WHAT YOU NEED TO DO: Copy out the entries below exactly as they stand, but only from the line containing "flat = blocks.reshape(B, G, n_cmp, CMP_BLOCK" through the line containing "overlap = np.clip(np.minimum(c_start[:, None]".

===

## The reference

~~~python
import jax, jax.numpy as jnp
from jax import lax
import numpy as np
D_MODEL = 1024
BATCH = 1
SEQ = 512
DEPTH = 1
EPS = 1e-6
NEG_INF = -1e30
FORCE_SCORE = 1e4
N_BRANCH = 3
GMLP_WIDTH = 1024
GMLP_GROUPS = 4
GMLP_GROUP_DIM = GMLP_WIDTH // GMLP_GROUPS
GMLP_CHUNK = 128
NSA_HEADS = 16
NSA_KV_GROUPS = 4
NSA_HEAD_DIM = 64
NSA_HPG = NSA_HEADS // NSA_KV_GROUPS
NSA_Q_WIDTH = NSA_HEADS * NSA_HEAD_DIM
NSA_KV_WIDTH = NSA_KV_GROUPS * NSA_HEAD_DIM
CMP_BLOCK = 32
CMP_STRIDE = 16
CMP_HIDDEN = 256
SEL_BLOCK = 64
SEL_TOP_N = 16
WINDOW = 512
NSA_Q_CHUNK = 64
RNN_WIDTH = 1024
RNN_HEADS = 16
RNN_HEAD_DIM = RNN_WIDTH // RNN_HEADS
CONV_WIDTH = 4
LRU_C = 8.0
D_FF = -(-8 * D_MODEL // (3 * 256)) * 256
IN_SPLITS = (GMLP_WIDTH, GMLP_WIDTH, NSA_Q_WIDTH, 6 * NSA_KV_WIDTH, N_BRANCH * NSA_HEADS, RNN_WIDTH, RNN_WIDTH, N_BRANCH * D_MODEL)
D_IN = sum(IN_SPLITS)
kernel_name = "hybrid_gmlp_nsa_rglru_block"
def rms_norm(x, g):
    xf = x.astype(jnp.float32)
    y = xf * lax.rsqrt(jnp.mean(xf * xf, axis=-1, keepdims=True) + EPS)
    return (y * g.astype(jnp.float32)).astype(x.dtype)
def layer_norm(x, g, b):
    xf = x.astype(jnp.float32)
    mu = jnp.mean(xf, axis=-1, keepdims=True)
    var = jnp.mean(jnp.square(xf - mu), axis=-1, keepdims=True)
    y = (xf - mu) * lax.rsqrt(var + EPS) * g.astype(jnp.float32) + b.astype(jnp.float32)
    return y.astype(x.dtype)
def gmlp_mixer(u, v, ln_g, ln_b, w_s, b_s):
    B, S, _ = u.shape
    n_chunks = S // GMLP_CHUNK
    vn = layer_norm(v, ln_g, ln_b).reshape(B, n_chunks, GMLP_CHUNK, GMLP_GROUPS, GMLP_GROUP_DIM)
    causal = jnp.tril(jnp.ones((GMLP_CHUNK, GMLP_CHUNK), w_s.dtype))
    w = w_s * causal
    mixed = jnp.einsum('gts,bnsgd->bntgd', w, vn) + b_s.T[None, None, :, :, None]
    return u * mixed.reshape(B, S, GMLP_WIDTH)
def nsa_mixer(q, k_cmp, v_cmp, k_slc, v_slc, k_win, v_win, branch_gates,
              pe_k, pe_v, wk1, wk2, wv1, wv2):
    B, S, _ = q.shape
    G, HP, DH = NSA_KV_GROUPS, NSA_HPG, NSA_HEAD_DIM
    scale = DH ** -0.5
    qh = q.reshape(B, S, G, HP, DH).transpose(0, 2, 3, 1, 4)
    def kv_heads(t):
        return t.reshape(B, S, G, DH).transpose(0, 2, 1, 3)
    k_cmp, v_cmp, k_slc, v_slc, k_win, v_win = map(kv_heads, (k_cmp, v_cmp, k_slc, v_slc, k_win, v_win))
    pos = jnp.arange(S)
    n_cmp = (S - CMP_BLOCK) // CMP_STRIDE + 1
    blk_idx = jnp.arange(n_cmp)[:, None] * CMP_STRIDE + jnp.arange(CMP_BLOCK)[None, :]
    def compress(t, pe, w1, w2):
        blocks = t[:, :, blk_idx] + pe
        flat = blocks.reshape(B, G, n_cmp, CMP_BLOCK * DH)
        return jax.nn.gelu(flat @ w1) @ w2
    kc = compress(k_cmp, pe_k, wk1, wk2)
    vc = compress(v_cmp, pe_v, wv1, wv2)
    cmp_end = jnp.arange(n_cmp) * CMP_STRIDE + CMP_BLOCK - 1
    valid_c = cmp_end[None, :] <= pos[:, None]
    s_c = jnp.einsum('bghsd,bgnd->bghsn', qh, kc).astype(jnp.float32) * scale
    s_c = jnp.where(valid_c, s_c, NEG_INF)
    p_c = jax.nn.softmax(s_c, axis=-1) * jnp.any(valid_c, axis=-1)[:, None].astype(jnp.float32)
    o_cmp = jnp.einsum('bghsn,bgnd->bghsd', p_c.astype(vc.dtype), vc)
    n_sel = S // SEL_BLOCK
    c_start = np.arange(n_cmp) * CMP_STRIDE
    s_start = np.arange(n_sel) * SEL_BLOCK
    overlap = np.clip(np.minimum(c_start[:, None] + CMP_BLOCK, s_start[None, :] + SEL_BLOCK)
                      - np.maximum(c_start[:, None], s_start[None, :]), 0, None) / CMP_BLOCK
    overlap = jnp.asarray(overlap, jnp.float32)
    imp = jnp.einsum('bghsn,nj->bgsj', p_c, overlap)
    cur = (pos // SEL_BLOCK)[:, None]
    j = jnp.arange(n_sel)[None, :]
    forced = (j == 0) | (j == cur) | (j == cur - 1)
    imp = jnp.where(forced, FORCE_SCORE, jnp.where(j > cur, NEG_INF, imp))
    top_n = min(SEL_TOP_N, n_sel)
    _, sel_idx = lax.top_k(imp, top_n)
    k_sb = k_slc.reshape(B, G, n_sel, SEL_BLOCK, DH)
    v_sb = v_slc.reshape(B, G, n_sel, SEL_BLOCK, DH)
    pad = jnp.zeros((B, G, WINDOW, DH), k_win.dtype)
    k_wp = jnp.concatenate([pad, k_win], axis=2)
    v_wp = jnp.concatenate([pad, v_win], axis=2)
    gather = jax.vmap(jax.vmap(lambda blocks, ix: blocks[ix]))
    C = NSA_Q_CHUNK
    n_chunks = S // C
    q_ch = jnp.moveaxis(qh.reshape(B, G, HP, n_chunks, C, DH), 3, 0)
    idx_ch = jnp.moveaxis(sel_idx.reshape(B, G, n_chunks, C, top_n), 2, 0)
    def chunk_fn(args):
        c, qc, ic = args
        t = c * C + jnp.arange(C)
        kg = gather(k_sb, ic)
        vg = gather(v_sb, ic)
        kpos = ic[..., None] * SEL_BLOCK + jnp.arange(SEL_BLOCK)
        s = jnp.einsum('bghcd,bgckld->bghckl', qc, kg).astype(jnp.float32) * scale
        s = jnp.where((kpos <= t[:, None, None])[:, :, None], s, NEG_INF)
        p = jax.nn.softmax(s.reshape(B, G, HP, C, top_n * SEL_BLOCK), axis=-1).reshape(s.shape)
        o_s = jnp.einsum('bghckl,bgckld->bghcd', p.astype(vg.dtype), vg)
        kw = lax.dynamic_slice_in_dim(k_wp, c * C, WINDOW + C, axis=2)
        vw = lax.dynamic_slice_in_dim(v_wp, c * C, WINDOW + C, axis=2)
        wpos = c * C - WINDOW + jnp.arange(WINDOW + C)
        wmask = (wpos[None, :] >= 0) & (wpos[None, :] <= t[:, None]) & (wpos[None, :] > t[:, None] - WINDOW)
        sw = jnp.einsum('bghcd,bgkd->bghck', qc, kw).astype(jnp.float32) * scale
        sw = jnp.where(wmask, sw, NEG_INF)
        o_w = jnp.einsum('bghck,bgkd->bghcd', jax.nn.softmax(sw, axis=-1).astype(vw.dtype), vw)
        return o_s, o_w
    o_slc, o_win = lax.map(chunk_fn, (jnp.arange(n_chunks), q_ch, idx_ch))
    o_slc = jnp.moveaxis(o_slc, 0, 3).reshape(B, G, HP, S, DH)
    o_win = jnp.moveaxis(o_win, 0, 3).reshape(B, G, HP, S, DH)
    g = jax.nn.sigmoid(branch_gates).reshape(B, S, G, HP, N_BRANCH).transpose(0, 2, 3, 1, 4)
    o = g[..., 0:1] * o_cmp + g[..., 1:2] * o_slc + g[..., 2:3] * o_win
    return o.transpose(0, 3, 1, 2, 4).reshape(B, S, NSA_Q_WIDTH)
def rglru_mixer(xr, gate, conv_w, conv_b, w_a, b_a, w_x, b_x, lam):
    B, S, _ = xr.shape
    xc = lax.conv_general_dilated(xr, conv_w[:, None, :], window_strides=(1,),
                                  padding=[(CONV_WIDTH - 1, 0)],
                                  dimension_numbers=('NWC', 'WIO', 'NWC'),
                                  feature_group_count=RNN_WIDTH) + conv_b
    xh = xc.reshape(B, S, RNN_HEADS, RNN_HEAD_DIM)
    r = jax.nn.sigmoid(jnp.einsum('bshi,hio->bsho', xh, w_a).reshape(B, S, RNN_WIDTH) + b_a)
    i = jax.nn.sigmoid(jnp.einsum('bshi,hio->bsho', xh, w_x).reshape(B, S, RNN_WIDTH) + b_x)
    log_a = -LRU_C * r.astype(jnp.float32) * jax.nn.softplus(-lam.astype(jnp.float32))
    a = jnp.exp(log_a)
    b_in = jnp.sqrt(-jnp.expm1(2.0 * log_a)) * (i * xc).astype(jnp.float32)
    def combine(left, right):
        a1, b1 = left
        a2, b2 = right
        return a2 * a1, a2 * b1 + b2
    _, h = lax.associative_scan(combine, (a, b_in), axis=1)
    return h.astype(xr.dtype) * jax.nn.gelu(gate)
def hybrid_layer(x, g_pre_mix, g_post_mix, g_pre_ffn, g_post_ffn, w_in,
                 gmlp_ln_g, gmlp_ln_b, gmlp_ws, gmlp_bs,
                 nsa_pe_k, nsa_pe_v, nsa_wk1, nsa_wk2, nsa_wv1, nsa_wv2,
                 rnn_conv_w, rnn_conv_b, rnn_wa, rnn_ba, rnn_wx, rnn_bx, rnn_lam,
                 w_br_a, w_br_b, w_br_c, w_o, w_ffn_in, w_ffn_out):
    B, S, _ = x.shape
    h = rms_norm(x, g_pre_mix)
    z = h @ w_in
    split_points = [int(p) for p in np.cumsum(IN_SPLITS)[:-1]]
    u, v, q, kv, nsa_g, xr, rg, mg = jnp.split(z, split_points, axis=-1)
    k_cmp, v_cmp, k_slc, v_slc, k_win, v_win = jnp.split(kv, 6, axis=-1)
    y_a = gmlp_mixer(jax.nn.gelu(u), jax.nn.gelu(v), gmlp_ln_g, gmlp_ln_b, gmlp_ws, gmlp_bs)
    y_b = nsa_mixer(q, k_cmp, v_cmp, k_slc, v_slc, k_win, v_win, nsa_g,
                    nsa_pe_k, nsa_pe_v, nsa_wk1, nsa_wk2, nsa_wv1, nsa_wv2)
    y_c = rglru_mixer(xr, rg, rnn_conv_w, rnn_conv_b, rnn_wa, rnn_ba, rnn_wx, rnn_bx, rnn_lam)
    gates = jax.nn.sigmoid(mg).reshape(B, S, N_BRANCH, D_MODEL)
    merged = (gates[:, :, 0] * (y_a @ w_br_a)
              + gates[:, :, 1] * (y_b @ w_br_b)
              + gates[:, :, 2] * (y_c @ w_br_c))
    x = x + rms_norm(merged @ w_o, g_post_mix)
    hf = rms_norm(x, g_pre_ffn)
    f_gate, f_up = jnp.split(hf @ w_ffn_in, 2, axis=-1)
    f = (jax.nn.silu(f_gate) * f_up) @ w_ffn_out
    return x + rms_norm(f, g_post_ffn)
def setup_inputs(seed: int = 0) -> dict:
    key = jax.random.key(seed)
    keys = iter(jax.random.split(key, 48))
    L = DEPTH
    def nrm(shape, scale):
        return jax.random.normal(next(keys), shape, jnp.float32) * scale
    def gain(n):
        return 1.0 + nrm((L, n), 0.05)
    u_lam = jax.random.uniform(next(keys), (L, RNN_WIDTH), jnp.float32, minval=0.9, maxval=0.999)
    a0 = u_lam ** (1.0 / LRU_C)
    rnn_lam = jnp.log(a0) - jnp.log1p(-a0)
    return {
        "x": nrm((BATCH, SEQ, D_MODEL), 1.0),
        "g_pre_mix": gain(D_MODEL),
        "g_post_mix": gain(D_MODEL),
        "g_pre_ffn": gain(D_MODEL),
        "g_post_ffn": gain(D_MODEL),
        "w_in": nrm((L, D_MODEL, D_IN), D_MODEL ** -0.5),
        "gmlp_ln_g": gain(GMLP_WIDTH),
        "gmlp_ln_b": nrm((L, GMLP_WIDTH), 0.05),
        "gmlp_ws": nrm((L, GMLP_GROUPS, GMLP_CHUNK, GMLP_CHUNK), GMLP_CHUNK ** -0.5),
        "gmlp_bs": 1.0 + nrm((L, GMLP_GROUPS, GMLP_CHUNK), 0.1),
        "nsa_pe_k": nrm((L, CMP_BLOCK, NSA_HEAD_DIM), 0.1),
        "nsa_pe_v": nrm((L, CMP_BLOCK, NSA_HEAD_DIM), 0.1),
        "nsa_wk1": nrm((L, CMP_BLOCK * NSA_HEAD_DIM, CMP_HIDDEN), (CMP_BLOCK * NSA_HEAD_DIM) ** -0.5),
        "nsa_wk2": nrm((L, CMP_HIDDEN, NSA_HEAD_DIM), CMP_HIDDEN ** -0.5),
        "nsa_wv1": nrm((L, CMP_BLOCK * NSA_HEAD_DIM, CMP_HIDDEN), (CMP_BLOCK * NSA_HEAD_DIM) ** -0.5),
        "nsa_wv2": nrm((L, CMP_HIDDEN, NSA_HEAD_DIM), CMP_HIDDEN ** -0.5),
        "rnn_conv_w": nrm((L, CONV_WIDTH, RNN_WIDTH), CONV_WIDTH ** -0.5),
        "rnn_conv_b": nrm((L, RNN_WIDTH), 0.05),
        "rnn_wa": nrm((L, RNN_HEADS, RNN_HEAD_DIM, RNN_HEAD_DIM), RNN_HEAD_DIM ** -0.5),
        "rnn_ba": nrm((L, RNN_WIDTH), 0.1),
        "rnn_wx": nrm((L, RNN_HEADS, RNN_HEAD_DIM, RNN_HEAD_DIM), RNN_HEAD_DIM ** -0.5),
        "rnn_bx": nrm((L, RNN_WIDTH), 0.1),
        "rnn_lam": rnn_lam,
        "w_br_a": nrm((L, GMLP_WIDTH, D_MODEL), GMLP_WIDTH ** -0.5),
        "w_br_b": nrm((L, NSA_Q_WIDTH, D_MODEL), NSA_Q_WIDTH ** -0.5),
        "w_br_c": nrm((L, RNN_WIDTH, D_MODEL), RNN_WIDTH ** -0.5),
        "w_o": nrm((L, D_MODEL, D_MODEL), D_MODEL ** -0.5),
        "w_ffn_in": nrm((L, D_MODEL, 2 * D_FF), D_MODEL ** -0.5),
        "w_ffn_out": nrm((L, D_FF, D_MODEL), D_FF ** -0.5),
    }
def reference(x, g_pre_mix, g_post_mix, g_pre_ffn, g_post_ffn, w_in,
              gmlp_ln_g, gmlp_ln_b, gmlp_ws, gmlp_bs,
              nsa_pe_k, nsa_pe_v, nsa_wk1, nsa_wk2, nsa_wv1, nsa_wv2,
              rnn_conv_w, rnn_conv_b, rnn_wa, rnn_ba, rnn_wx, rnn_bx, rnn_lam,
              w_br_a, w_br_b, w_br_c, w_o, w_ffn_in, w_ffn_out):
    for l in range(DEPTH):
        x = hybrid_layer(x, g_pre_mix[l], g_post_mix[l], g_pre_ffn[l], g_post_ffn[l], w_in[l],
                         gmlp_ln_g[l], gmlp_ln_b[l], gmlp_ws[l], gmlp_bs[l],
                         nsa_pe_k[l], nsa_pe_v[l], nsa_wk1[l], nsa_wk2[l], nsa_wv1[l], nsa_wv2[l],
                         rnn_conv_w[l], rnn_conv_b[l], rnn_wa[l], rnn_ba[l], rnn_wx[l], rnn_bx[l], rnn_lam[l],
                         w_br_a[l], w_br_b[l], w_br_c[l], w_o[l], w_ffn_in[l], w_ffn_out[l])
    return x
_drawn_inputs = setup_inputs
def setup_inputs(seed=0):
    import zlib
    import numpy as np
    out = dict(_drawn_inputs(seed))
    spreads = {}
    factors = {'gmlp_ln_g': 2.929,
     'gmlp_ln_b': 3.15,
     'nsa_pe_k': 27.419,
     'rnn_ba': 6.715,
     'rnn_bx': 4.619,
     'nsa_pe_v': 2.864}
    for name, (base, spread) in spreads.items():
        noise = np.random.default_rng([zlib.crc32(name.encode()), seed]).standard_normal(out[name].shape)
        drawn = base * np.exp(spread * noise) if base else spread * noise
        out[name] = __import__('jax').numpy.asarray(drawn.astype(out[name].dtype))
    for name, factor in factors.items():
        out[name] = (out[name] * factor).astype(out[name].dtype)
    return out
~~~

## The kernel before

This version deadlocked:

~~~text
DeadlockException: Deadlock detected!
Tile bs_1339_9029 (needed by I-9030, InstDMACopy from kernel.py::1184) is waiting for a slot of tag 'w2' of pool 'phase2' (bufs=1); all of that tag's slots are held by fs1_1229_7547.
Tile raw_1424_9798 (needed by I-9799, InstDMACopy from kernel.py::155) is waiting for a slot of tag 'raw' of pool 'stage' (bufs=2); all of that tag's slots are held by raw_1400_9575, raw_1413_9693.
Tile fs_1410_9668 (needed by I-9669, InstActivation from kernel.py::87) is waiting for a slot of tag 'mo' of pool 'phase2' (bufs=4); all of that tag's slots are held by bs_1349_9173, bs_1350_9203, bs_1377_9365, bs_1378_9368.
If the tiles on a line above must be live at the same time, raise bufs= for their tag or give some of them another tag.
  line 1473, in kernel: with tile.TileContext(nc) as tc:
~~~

===

YOUR RESPONSE:
        flat = blocks.reshape(B, G, n_cmp, CMP_BLOCK * DH)
        return jax.nn.gelu(flat @ w1) @ w2
    kc = compress(k_cmp, pe_k, wk1, wk2)
    vc = compress(v_cmp, pe_v, wv1, wv2)
    cmp_end = jnp.arange(n_cmp) * CMP_STRIDE + CMP_BLOCK - 1
    valid_c = cmp_end[None, :] <= pos[:, None]
    s_c = jnp.einsum('bghsd,bgnd->bghsn', qh, kc).astype(jnp.float32) * scale
    s_c = jnp.where(valid_c, s_c, NEG_INF)
    p_c = jax.nn.softmax(s_c, axis=-1) * jnp.any(valid_c, axis=-1)[:, None].astype(jnp.float32)
    o_cmp = jnp.einsum('bghsn,bgnd->bghsd', p_c.astype(vc.dtype), vc)
    n_sel = S // SEL_BLOCK
    c_start = np.arange(n_cmp) * CMP_STRIDE
    s_start = np.arange(n_sel) * SEL_BLOCK
    overlap = np.clip(np.minimum(c_start[:, None] + CMP_BLOCK, s_start[None, :] + SEL_BLOCK)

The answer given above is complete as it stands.